[Entries taken from a collection]
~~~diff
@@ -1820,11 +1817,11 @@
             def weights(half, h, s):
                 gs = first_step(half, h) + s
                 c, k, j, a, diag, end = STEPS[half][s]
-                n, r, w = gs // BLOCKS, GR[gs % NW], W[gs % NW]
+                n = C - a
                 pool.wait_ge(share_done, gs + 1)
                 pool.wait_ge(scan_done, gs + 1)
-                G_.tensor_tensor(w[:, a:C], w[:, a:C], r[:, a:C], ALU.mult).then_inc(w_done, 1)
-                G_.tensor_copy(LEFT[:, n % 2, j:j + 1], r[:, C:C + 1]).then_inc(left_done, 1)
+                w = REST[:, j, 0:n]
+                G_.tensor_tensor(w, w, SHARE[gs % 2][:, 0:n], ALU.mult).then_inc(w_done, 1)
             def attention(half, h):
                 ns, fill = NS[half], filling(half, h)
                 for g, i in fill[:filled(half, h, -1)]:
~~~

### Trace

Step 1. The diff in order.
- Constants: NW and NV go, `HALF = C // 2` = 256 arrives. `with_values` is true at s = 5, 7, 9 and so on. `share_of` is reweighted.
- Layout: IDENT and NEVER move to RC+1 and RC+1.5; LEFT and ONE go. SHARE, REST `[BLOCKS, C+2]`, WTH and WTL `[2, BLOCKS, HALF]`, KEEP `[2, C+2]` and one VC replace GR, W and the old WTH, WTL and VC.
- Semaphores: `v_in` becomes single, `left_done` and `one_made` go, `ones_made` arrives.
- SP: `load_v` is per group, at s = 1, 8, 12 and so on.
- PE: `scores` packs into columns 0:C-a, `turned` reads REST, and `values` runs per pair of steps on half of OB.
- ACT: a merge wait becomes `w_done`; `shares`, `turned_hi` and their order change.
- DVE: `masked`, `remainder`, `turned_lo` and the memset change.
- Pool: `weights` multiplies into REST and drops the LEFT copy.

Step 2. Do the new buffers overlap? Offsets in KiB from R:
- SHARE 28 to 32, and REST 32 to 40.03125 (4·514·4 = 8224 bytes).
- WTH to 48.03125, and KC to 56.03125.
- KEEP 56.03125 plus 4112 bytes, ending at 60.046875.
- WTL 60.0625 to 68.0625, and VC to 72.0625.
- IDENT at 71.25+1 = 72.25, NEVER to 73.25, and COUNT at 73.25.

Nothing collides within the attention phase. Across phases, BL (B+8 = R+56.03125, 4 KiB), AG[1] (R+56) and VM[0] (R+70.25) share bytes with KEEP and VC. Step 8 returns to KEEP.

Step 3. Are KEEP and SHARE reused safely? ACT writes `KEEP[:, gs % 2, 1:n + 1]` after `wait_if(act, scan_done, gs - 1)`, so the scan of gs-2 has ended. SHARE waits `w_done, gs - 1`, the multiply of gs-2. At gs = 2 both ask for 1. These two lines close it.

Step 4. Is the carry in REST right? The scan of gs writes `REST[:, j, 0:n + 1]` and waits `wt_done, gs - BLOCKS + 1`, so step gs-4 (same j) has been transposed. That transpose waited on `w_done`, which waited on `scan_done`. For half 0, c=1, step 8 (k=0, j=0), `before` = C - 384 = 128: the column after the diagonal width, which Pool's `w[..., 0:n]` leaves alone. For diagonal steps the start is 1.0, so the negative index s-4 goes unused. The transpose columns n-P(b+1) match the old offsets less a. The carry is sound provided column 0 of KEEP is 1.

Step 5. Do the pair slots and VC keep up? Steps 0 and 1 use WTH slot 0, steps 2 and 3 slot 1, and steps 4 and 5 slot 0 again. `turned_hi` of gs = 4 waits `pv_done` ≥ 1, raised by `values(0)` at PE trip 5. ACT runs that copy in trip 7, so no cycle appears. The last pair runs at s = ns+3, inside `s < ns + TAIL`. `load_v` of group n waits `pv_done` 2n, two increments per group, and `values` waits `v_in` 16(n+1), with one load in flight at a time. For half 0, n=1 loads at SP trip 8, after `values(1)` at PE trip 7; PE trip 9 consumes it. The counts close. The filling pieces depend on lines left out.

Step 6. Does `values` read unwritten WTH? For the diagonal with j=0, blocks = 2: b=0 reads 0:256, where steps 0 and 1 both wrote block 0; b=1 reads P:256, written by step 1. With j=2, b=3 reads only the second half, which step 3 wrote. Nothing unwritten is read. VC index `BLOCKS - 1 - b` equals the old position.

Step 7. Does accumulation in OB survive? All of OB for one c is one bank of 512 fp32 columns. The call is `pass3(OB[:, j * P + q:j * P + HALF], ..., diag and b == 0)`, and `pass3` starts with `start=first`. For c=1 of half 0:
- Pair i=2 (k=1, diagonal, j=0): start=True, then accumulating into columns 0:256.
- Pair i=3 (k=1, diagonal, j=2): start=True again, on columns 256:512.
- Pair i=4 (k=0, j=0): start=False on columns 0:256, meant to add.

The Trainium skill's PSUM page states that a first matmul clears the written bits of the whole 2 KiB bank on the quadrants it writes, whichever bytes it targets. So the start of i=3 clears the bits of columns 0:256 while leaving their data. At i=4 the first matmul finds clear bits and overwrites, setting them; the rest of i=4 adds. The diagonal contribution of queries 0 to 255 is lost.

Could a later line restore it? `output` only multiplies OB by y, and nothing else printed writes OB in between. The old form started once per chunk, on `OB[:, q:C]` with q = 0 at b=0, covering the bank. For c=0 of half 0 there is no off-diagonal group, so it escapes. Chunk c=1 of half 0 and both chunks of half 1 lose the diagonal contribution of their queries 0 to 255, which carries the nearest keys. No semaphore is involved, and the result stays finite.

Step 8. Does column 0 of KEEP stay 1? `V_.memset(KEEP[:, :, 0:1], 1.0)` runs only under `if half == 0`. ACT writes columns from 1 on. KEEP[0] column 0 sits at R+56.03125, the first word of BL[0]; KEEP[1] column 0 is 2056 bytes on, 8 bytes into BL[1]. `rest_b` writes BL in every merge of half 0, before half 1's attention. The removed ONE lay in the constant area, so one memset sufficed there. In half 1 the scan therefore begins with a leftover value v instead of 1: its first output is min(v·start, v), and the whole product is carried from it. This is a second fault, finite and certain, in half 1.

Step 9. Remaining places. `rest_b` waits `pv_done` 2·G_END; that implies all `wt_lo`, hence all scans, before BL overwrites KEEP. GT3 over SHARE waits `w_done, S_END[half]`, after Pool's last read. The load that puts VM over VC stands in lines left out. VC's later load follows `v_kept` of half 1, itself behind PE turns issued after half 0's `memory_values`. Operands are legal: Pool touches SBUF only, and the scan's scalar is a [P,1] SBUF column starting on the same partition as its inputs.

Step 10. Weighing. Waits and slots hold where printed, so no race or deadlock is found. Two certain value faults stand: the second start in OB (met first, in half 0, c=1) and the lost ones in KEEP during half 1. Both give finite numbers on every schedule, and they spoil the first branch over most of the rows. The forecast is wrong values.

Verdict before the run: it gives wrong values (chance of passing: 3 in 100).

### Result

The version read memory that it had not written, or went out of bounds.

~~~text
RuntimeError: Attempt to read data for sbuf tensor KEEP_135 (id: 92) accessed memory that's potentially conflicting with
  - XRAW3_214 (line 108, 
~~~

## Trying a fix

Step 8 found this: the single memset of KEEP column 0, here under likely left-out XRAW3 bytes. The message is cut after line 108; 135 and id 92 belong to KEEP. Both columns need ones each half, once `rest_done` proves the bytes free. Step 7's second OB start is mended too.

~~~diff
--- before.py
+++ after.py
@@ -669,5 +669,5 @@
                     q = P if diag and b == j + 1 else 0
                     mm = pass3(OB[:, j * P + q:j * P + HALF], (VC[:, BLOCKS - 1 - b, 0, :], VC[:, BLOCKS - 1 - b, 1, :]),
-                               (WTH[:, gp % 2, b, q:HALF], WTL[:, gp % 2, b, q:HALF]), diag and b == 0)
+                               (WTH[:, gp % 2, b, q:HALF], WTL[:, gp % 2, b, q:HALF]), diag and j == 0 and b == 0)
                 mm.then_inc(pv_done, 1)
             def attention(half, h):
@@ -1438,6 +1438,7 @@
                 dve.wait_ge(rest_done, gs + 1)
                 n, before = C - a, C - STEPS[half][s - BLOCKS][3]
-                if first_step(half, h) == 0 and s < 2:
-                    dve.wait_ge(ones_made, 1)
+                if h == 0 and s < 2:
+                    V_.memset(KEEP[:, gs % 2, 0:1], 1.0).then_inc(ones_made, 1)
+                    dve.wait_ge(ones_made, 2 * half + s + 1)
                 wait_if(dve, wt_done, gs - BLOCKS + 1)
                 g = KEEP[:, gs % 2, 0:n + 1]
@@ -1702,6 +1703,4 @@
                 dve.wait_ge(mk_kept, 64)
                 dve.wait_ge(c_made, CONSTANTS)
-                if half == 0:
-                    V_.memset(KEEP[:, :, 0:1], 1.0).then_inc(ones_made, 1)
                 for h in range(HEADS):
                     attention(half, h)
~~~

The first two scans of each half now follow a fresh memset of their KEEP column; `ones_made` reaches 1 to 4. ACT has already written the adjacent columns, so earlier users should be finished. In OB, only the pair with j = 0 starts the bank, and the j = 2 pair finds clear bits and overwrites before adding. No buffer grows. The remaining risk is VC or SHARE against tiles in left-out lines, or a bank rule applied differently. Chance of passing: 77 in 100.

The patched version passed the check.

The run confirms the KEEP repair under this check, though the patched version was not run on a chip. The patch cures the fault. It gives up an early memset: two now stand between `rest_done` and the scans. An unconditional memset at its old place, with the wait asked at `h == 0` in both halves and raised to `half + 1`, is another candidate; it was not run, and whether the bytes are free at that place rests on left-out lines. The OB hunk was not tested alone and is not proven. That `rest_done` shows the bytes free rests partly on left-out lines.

◆ Task to carry out ◆
The required answer is the run of lines above, starting at the line with "Step 10. Weighing." and ending at the line with "- XRAW3_214 (line", reproduced exactly with both ends.

◆ Solution to this task ◆
Step 10. Weighing. Waits and slots hold where printed, so no race or deadlock is found. Two certain value faults stand: the second start in OB (met first, in half 0, c=1) and the lost ones in KEEP during half 1. Both give finite numbers on every schedule, and they spoil the first branch over most of the rows. The forecast is wrong values.

Verdict before the run: it gives wrong values (chance of passing: 3 in 100).

### Result

The version read memory that it had not written, or went out of bounds.

~~~text
RuntimeError: Attempt to read data for sbuf tensor KEEP_135 (id: 92) accessed memory that's potentially conflicting with
  - XRAW3_214 (line 108, 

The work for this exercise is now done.